(Collected data)
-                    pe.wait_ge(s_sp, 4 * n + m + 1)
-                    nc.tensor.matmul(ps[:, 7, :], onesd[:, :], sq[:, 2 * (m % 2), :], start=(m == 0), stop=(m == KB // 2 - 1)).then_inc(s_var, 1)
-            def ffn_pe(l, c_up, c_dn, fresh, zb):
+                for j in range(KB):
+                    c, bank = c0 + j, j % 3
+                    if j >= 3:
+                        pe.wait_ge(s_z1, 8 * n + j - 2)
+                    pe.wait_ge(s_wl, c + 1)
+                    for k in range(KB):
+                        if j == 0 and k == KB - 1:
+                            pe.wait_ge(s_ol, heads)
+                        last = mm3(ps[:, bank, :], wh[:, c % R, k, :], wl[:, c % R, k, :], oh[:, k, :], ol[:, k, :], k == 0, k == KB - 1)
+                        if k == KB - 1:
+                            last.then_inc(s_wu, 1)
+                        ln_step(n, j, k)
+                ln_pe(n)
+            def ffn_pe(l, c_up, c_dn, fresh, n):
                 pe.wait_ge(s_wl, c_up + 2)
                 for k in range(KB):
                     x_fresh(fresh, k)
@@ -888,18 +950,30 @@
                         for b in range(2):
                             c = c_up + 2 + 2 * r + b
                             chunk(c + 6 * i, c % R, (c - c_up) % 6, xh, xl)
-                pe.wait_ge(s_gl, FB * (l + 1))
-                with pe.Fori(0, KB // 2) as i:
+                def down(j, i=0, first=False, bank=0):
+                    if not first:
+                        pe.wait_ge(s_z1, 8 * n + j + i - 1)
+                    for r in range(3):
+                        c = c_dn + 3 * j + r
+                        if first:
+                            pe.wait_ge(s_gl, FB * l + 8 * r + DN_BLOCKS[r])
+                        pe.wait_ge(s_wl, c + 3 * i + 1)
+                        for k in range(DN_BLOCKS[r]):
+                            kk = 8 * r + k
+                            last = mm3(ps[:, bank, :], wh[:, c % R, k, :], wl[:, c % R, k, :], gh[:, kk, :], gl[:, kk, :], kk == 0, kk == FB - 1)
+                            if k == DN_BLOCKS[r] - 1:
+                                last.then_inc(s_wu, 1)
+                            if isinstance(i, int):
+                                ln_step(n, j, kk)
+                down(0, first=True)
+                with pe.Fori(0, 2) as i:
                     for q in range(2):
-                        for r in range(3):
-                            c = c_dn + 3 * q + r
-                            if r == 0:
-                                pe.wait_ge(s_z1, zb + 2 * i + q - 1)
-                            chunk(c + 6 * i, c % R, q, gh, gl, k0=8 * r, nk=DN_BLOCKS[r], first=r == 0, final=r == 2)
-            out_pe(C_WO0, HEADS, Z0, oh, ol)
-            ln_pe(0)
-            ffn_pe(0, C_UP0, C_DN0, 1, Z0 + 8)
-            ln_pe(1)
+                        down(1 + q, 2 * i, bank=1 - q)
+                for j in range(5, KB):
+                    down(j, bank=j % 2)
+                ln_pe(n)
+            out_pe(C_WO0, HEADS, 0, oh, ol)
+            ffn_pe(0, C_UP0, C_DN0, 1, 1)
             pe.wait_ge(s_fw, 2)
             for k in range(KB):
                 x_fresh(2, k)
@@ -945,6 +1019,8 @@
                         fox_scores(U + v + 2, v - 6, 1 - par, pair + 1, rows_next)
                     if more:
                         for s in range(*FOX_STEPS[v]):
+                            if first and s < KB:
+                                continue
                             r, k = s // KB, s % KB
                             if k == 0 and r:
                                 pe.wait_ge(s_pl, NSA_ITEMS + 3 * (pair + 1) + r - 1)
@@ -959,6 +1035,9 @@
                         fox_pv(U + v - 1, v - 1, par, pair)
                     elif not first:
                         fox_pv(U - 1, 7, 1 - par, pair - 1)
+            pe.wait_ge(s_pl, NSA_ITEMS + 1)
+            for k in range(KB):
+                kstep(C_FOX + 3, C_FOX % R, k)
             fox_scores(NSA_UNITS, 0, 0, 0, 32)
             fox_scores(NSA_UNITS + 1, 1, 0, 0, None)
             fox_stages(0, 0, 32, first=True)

# HOW TO COMPLETE THIS TASK
Restate word for word the lines above, beginning with the one that contains "fox_pv(U - 1, 7, 1" and ending with the last line.

# TASK ANSWER
                         fox_pv(U - 1, 7, 1 - par, pair - 1)
+            pe.wait_ge(s_pl, NSA_ITEMS + 1)
+            for k in range(KB):
+                kstep(C_FOX + 3, C_FOX % R, k)
             fox_scores(NSA_UNITS, 0, 0, 0, 32)
             fox_scores(NSA_UNITS + 1, 1, 0, 0, None)
             fox_stages(0, 0, 32, first=True)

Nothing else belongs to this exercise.